--- Records supplied ---

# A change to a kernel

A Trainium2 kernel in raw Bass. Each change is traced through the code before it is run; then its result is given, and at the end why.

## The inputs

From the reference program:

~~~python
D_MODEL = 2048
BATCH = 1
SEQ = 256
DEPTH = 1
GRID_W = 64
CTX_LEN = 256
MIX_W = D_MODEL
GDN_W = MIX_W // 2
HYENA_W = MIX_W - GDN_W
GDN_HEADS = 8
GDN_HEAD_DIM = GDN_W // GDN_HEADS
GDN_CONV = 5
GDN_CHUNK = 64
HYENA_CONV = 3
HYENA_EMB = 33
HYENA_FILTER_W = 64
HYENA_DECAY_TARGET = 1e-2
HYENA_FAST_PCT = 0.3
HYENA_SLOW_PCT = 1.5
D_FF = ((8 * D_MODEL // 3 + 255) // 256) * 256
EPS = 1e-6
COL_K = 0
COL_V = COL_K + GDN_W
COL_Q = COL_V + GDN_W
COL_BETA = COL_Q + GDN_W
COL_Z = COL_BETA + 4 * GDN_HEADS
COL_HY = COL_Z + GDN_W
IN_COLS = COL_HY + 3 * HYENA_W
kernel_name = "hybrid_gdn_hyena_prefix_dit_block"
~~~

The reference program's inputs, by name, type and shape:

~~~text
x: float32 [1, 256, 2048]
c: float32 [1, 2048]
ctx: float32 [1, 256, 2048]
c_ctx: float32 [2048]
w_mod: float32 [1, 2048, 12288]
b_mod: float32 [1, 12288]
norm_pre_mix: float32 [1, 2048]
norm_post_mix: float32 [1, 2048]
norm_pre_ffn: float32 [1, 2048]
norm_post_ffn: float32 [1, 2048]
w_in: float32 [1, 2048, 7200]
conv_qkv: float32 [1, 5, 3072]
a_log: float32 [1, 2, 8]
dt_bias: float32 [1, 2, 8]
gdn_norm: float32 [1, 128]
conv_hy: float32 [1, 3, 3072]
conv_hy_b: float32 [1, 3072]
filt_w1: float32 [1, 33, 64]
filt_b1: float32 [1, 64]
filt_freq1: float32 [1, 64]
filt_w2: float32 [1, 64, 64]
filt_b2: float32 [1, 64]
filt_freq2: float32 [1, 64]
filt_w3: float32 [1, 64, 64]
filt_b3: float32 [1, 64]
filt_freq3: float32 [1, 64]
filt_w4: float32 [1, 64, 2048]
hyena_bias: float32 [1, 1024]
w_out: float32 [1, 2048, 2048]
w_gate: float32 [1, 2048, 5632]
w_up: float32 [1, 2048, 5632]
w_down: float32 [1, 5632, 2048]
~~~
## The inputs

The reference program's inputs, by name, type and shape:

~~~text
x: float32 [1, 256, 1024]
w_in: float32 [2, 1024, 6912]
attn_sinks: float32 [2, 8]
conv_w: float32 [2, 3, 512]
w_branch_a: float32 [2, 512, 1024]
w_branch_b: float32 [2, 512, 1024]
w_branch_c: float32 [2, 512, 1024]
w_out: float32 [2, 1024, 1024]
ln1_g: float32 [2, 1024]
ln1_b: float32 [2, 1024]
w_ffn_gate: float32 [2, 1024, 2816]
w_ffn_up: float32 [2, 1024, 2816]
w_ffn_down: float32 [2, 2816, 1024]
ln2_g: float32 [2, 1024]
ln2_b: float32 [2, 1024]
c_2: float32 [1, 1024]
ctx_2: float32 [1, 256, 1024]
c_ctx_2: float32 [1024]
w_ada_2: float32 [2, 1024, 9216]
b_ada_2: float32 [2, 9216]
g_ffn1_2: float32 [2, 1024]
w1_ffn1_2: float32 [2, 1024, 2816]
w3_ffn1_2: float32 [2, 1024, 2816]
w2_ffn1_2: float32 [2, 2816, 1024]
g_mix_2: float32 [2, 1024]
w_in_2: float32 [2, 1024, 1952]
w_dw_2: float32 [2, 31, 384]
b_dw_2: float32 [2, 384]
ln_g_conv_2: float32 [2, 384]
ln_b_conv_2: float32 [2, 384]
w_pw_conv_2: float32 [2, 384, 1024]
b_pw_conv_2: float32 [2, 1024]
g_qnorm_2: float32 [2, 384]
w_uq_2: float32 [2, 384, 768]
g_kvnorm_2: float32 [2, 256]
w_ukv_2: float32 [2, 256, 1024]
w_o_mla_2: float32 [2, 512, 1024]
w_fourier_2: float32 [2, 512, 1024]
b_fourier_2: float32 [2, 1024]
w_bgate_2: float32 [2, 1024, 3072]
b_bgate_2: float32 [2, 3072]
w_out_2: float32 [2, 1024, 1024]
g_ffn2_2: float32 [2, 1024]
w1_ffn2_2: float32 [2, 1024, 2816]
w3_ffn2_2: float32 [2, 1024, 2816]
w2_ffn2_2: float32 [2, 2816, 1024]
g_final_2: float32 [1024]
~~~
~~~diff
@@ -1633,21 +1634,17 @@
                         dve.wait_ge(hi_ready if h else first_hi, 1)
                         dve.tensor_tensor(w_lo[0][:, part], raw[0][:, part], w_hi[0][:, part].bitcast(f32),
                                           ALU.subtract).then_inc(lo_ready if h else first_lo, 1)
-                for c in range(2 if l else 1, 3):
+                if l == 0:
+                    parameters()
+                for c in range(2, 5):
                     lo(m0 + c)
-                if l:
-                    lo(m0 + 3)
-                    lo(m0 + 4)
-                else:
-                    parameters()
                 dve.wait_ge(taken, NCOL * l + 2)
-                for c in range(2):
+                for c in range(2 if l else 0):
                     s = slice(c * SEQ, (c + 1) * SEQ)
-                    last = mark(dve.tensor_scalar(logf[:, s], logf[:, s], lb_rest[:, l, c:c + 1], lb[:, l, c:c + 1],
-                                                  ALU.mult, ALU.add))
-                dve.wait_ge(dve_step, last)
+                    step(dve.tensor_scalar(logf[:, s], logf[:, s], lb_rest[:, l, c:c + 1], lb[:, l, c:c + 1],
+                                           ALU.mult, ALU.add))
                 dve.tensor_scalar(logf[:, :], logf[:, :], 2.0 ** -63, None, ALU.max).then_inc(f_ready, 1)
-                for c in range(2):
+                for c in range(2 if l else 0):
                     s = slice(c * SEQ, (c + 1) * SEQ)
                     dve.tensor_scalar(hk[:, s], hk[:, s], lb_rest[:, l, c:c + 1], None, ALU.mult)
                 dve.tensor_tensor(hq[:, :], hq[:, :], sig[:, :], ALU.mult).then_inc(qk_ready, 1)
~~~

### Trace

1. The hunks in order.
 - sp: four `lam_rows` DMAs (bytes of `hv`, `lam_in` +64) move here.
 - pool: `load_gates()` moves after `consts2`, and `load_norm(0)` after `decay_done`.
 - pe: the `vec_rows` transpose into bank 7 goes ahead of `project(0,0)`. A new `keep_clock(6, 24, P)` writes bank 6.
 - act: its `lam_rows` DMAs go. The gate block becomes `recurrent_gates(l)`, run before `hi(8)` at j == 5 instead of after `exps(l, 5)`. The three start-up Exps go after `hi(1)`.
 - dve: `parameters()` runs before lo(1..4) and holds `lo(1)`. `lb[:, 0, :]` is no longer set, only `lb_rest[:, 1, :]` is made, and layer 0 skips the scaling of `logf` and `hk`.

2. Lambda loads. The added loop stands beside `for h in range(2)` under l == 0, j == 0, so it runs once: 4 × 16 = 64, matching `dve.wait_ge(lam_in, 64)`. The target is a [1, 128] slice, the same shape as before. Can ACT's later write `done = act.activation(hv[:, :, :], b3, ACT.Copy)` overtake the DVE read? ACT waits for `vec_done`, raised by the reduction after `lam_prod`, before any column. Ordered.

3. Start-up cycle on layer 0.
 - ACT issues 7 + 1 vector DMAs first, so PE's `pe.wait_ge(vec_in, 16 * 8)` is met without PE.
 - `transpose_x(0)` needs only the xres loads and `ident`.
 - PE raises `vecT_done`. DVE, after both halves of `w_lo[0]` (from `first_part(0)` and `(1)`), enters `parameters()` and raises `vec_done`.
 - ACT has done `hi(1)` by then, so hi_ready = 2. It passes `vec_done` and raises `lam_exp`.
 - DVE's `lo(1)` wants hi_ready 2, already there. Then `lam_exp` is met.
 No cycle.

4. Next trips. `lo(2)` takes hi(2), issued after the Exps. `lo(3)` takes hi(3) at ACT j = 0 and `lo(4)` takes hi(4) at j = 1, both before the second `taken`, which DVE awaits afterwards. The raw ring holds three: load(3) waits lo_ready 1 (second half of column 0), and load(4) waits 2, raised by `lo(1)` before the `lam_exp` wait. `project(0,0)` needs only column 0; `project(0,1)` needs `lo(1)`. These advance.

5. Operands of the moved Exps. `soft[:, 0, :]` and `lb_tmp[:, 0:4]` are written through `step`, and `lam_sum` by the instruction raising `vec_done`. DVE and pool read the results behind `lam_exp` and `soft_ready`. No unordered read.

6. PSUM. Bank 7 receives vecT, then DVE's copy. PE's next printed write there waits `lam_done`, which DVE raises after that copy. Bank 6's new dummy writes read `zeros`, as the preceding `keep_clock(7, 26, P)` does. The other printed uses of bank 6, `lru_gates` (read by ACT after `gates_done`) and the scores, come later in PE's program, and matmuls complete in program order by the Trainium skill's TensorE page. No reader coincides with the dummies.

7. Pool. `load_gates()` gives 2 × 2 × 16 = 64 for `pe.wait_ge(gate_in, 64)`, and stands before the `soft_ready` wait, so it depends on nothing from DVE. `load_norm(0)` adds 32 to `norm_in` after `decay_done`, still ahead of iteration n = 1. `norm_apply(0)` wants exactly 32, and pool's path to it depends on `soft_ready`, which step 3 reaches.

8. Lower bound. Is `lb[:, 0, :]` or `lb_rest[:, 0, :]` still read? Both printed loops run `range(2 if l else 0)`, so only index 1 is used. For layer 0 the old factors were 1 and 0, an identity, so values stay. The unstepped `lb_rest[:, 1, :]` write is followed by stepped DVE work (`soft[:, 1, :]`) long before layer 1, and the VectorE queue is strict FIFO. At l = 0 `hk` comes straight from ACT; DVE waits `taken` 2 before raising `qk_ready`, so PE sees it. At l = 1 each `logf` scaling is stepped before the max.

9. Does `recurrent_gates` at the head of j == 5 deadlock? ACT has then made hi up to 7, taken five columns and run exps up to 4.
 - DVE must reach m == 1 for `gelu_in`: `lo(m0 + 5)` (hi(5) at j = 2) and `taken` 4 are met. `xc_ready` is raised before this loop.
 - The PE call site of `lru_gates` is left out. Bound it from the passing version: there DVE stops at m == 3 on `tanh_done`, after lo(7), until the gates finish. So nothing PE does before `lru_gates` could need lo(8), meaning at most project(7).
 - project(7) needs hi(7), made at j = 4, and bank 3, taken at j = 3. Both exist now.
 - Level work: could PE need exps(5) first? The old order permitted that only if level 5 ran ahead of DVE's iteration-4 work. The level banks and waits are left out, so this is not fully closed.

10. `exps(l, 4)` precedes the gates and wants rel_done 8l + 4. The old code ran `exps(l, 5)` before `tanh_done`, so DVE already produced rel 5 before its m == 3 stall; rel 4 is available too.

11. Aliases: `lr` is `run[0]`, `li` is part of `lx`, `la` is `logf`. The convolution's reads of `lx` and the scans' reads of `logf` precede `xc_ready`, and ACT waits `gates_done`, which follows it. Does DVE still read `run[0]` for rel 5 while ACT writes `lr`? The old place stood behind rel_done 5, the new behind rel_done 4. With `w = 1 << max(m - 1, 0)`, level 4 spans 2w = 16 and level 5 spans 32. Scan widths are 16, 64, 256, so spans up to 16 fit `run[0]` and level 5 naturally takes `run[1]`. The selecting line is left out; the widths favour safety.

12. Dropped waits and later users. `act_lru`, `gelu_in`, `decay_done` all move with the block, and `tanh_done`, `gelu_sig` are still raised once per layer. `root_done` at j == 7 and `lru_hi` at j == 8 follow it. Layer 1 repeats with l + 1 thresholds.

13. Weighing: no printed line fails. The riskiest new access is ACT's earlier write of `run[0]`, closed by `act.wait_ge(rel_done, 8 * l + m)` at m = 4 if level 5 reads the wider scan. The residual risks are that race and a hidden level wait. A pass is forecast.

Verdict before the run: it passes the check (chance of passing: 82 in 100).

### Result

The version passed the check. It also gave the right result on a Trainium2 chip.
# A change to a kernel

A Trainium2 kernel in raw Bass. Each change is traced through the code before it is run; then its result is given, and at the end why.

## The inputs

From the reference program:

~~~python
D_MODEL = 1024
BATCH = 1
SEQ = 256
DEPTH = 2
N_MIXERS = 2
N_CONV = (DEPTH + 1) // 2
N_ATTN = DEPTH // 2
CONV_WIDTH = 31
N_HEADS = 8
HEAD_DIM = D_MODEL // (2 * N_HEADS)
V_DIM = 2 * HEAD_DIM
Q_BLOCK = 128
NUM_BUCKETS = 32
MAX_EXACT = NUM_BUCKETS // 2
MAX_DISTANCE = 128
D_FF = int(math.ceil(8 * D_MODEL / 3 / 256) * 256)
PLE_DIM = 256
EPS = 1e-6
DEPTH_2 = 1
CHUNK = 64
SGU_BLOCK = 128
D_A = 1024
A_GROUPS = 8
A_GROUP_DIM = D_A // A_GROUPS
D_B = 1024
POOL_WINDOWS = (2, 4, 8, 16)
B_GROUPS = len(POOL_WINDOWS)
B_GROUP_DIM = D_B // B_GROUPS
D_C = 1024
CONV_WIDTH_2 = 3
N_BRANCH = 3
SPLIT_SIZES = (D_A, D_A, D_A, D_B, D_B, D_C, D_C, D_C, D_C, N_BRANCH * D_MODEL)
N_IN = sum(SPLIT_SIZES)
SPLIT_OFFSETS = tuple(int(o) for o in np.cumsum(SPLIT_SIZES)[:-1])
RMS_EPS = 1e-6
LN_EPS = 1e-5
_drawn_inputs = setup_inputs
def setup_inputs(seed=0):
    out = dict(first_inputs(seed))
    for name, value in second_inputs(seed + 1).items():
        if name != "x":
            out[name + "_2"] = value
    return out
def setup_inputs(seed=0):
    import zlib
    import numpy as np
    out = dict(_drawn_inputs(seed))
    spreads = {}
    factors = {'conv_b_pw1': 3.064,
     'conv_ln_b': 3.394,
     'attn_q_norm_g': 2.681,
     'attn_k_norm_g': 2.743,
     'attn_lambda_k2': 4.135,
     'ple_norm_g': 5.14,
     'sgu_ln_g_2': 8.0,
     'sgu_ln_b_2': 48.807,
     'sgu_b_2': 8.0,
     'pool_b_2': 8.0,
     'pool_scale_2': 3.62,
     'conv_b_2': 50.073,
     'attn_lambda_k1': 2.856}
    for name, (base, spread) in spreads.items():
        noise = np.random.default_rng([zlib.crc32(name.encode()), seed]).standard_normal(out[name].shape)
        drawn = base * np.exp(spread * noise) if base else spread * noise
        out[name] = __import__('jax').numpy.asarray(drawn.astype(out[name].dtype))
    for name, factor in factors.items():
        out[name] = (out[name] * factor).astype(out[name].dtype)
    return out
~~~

---

= Exercise =
Beginning at the line above with "is available too." and finishing at the line with "widths favour safety.", return each line exactly and return nothing else.

= Solution for this problem =
10. `exps(l, 4)` precedes the gates and wants rel_done 8l + 4. The old code ran `exps(l, 5)` before `tanh_done`, so DVE already produced rel 5 before its m == 3 stall; rel 4 is available too.

11. Aliases: `lr` is `run[0]`, `li` is part of `lx`, `la` is `logf`. The convolution's reads of `lx` and the scans' reads of `logf` precede `xc_ready`, and ACT waits `gates_done`, which follows it. Does DVE still read `run[0]` for rel 5 while ACT writes `lr`? The old place stood behind rel_done 5, the new behind rel_done 4. With `w = 1 << max(m - 1, 0)`, level 4 spans 2w = 16 and level 5 spans 32. Scan widths are 16, 64, 256, so spans up to 16 fit `run[0]` and level 5 naturally takes `run[1]`. The selecting line is left out; the widths favour safety.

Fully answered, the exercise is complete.